> [Task to carry out]:
Would you please transcribe, exactly as written, the lines of the entries below starting at the one that holds "0.928 of full |" and ending at the one that holds "### What did the forecast say?", both included?

> [Material for the task]:
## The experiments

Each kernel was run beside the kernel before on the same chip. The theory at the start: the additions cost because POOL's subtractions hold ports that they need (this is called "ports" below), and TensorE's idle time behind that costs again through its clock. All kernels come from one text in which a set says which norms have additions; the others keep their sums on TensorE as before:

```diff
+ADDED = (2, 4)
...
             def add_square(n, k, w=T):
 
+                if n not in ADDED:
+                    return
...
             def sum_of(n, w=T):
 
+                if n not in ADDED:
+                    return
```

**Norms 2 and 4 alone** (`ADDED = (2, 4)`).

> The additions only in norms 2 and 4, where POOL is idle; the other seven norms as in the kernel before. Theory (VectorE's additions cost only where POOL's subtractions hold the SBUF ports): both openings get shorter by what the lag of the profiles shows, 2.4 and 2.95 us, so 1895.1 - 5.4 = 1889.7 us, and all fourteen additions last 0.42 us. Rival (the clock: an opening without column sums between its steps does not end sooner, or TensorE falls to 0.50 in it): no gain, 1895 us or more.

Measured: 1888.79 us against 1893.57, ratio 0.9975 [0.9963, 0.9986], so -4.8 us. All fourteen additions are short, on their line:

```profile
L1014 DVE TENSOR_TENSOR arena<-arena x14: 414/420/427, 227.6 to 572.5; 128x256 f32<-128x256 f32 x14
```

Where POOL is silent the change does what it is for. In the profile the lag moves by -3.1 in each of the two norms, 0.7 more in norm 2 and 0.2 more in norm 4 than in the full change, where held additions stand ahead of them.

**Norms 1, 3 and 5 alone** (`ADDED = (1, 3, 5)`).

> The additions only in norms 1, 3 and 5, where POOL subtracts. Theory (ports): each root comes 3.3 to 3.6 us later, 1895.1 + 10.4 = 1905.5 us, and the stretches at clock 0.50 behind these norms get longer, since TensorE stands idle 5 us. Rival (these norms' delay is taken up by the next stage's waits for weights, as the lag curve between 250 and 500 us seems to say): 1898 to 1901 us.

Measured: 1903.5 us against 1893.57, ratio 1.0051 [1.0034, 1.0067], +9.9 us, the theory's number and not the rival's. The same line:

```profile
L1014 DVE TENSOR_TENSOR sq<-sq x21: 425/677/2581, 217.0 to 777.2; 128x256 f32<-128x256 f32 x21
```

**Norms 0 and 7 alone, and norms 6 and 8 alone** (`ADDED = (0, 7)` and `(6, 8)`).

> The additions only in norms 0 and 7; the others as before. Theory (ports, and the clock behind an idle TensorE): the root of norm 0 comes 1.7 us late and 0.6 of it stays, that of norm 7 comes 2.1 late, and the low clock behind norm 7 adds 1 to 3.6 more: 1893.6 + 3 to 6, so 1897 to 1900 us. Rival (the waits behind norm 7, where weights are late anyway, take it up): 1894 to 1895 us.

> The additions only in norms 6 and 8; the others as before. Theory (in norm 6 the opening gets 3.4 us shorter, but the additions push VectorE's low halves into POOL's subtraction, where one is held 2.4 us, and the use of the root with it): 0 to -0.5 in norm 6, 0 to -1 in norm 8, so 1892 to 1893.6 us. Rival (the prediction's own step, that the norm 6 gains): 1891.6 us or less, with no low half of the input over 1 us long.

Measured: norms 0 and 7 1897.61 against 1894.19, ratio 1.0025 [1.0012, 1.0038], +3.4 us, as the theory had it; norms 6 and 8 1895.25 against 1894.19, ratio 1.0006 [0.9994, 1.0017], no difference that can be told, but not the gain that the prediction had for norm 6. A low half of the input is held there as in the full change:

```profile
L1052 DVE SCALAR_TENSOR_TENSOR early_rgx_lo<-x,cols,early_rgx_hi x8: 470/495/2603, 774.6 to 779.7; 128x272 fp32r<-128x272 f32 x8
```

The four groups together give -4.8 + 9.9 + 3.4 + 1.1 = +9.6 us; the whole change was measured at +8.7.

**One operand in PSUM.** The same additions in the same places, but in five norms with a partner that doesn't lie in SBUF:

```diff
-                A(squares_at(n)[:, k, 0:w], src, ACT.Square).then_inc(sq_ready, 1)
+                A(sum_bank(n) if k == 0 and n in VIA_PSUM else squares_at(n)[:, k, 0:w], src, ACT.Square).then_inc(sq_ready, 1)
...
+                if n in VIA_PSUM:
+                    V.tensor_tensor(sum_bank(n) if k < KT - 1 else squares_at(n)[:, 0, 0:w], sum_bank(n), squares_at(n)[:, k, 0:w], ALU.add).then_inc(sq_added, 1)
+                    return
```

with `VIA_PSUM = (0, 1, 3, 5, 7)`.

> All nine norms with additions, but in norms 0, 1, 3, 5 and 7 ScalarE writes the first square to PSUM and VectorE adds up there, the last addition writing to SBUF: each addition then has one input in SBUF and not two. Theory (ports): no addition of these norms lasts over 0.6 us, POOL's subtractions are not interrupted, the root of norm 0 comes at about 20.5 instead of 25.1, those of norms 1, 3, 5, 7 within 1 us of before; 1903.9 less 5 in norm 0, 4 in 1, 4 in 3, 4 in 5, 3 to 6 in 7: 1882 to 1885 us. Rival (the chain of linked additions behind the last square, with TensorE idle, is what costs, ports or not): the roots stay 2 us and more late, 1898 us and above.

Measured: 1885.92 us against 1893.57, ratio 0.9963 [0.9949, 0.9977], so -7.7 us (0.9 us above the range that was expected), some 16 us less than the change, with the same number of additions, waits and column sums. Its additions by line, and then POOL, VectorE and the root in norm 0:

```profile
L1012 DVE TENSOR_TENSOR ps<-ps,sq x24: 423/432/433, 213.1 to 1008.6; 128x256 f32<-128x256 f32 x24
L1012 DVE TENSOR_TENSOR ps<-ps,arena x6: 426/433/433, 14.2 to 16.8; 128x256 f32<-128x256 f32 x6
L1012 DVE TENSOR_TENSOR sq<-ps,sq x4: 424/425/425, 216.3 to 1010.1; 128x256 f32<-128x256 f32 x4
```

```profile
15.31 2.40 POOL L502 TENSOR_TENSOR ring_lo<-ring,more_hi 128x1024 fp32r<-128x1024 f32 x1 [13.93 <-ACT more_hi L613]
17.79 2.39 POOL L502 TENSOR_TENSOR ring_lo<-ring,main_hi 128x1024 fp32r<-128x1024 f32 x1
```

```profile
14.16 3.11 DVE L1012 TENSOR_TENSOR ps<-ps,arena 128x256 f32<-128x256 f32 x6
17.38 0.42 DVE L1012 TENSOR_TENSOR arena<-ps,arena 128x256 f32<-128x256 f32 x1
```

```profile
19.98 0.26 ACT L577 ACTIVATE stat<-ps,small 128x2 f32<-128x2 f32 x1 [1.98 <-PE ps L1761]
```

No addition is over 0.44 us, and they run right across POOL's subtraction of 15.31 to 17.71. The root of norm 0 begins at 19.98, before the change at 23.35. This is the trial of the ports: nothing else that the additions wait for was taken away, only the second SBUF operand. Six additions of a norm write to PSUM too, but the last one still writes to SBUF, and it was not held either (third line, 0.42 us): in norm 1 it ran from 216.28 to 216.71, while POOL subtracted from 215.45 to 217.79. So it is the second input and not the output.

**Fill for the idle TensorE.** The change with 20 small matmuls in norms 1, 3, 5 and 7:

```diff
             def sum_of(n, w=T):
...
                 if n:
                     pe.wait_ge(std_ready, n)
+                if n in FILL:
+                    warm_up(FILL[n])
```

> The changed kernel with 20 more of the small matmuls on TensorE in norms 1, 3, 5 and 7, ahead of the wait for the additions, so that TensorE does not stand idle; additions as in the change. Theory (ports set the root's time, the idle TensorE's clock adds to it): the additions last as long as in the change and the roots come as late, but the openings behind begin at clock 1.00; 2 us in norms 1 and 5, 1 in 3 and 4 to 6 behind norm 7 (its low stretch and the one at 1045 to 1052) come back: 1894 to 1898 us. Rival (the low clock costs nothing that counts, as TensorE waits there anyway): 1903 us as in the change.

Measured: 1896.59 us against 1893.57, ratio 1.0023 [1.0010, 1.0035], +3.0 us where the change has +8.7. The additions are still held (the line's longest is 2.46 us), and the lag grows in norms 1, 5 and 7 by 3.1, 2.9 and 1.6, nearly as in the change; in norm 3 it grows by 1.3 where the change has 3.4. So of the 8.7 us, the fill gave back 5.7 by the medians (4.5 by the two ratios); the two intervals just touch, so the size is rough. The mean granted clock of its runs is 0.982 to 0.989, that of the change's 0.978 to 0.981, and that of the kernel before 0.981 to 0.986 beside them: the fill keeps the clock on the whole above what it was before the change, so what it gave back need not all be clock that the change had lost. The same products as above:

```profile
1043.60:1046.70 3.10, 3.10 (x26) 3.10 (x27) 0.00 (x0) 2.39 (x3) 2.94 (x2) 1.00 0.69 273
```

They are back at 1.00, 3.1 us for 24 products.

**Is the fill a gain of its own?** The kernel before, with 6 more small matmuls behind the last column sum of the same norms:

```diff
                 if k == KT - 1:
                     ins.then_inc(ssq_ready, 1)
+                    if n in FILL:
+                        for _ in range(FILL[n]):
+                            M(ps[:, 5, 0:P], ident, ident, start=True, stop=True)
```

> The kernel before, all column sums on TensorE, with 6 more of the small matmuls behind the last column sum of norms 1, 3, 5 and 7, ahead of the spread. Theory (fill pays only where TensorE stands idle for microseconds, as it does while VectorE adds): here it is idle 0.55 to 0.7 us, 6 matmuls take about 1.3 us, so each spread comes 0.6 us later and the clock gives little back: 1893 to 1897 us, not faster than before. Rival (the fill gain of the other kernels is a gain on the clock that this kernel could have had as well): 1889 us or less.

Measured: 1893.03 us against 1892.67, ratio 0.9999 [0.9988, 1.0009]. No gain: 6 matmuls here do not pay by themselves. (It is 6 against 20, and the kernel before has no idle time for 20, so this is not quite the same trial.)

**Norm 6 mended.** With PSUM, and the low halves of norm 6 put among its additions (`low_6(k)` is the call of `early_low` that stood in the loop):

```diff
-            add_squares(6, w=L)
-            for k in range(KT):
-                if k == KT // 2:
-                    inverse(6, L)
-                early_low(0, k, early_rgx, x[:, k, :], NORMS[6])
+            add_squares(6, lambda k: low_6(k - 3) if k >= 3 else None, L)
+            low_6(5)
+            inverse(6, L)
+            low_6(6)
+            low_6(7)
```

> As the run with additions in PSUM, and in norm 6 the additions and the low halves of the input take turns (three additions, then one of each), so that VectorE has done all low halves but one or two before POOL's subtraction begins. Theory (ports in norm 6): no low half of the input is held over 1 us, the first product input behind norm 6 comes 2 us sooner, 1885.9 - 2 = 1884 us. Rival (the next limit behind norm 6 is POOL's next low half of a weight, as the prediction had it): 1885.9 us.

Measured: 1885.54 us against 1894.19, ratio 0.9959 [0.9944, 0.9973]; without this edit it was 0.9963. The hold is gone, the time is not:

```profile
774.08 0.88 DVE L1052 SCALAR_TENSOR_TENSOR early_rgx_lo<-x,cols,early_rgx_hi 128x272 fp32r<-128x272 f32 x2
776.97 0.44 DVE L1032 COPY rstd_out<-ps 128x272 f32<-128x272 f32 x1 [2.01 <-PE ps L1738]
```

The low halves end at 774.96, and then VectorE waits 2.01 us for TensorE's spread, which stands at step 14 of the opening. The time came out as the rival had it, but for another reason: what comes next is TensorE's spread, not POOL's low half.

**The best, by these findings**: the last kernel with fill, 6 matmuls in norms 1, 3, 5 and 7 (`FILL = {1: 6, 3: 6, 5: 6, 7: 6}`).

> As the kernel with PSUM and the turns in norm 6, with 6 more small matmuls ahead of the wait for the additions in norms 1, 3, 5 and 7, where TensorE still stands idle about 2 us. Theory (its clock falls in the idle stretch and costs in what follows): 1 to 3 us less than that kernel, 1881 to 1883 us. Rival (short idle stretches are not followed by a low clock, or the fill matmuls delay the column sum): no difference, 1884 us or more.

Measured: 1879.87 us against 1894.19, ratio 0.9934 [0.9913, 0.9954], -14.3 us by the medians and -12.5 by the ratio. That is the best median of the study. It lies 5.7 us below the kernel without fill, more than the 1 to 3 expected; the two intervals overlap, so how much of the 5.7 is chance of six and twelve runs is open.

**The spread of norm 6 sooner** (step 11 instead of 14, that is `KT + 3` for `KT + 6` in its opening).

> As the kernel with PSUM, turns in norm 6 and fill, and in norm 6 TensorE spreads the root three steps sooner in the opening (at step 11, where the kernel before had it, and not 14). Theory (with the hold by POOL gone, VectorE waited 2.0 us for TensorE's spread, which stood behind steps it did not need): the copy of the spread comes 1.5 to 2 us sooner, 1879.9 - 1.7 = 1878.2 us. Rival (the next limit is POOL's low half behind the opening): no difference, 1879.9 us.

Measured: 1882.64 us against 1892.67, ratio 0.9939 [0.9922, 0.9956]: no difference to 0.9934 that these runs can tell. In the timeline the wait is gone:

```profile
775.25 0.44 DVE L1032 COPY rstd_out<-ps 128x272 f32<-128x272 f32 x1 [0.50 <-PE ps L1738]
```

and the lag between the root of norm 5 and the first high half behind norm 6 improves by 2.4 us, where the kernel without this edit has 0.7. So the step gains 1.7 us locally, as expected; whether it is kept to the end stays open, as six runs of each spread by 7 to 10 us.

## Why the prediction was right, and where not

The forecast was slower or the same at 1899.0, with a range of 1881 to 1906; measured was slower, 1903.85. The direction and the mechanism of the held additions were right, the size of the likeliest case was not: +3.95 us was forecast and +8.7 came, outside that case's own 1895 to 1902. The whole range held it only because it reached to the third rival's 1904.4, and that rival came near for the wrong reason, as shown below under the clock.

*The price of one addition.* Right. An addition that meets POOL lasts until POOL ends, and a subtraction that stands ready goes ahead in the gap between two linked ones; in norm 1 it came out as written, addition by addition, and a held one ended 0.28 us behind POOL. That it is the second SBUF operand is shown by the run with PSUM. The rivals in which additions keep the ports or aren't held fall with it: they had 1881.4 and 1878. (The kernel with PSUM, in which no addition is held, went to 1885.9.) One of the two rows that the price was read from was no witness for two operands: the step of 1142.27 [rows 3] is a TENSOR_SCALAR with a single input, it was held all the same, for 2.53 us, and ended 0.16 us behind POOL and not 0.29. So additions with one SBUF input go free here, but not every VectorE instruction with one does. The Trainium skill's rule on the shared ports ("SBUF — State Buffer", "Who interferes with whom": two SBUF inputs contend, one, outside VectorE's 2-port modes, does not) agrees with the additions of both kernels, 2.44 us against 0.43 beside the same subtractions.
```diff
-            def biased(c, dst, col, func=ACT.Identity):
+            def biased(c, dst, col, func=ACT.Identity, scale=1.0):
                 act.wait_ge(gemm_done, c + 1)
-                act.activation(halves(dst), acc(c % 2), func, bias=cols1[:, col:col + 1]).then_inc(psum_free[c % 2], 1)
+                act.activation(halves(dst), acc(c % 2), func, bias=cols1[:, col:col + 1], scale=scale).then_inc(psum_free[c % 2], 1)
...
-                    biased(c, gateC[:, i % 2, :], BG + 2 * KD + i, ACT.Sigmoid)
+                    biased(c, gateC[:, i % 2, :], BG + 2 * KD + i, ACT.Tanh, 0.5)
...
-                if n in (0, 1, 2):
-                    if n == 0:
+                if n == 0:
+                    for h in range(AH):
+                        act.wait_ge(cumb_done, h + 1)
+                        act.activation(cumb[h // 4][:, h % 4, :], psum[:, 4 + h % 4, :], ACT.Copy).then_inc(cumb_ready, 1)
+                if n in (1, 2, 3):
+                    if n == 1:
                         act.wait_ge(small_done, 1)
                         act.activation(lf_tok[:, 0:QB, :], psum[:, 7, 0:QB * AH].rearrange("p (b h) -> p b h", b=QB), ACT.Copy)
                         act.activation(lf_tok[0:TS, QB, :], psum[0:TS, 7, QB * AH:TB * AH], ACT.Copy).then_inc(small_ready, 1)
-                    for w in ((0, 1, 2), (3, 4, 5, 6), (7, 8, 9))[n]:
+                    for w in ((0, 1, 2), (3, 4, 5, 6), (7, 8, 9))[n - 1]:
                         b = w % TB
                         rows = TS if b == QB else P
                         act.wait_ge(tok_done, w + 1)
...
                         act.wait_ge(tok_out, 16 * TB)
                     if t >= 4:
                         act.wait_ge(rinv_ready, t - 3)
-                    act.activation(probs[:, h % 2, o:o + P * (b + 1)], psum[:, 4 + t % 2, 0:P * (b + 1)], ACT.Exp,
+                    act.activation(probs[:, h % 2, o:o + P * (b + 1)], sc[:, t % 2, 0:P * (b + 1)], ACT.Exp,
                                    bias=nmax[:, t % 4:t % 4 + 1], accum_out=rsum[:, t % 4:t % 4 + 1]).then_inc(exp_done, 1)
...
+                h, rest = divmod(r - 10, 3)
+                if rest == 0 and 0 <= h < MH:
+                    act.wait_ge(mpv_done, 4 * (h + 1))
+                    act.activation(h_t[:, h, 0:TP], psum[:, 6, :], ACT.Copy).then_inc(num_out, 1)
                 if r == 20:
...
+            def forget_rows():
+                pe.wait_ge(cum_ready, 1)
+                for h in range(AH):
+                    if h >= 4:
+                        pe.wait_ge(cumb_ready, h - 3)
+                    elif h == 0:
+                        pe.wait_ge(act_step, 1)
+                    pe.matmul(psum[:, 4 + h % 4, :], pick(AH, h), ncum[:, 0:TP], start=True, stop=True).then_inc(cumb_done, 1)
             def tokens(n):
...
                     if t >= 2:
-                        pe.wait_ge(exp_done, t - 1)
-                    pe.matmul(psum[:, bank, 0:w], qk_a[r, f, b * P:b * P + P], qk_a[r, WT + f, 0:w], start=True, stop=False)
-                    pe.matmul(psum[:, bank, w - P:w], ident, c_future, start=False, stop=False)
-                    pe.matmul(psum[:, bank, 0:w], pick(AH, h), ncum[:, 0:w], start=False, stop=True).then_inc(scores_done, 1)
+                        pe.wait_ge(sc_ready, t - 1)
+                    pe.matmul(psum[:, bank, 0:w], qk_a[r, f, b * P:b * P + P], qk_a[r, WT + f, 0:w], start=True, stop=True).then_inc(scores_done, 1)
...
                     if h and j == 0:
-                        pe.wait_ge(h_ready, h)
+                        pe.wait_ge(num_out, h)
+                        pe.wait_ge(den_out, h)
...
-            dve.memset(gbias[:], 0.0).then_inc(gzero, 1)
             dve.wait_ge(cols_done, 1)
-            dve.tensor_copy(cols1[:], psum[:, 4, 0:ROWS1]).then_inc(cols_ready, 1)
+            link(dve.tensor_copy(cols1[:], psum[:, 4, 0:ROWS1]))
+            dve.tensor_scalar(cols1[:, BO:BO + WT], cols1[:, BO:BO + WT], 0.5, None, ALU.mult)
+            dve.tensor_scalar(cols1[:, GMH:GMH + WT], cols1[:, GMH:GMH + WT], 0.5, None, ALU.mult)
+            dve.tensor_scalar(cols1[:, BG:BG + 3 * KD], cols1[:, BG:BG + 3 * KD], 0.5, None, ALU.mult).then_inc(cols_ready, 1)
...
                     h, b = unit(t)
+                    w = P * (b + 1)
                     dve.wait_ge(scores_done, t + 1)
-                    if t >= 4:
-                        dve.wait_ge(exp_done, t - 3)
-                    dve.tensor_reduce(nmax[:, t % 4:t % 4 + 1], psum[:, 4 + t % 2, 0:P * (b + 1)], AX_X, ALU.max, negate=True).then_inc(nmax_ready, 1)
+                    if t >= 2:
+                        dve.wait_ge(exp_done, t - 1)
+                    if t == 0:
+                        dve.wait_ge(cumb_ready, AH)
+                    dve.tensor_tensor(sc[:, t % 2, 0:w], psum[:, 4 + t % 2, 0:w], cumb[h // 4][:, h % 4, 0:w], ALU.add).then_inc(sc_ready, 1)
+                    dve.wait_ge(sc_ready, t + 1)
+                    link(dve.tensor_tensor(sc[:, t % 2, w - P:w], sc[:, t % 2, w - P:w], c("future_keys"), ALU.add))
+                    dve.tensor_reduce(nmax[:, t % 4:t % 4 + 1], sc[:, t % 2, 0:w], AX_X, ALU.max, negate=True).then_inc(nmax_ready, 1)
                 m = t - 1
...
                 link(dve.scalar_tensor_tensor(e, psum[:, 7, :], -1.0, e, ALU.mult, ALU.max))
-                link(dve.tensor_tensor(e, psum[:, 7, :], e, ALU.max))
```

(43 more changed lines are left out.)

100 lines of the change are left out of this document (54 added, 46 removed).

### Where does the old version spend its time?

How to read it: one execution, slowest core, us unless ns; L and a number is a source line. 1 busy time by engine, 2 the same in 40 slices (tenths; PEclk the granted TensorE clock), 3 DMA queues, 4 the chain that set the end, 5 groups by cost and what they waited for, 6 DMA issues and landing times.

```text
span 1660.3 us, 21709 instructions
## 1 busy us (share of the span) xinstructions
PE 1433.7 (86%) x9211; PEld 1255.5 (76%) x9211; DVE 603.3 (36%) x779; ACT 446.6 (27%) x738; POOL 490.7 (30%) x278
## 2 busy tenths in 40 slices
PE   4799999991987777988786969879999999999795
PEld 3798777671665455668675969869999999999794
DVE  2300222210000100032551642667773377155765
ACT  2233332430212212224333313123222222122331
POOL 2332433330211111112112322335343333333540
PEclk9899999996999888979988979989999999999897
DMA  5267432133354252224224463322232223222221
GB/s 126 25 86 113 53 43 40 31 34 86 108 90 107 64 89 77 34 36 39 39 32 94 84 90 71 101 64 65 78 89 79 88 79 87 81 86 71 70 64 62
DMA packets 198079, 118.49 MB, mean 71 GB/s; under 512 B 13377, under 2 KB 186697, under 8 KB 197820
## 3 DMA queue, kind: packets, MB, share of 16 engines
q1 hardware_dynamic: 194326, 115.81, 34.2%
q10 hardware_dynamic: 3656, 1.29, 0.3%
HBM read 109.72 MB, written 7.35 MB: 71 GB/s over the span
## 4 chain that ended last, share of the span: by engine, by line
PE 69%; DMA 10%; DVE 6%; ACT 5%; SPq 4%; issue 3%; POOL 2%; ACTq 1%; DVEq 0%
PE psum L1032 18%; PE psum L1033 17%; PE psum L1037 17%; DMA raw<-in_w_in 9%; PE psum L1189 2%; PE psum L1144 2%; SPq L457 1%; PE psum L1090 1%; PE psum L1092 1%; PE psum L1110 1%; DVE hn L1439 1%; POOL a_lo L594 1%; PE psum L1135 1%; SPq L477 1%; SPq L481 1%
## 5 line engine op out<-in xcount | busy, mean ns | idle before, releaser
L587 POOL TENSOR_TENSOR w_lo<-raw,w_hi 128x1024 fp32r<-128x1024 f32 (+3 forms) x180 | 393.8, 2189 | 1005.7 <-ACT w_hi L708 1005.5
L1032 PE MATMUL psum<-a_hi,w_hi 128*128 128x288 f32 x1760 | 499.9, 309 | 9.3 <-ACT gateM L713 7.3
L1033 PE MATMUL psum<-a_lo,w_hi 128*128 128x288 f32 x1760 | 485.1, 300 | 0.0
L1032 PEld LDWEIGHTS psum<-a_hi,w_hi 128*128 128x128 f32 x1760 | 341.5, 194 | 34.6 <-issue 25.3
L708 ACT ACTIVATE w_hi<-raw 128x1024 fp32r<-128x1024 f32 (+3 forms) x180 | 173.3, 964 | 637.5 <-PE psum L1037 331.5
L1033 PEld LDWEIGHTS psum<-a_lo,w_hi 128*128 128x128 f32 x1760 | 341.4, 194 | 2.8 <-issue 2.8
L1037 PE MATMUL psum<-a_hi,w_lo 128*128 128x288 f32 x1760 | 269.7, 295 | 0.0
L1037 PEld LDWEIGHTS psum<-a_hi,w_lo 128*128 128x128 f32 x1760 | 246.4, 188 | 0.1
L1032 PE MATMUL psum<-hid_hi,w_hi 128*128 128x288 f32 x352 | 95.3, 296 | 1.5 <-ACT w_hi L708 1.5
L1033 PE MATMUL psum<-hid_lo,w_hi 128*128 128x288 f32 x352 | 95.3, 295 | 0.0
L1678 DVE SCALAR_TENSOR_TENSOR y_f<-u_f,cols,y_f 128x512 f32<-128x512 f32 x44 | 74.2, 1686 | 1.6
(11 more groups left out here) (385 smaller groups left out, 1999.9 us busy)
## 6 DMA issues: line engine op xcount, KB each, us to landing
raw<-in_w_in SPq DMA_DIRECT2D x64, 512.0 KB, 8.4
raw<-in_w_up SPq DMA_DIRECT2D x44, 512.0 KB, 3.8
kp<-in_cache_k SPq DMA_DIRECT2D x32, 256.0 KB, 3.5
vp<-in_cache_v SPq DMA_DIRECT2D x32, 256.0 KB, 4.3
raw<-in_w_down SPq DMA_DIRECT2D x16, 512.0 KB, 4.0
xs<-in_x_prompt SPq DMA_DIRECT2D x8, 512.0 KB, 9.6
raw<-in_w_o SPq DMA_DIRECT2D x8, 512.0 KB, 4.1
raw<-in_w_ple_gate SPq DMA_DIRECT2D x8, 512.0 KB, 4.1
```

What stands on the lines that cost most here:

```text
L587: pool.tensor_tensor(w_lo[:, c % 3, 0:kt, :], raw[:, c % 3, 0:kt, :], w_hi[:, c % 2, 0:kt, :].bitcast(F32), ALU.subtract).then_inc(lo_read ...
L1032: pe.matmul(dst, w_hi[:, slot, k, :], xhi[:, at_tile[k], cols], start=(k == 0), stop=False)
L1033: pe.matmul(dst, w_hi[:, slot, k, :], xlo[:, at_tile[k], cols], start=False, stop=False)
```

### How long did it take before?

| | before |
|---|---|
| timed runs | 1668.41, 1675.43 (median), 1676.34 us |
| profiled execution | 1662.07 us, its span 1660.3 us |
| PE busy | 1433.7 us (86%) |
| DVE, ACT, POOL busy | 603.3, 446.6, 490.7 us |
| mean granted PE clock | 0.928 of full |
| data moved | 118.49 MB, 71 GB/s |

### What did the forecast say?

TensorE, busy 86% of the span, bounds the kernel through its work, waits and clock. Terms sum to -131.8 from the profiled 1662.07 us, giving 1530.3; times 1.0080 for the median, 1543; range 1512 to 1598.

> [Exercise output]:
| mean granted PE clock | 0.928 of full |
| data moved | 118.49 MB, 71 GB/s |

### What did the forecast say?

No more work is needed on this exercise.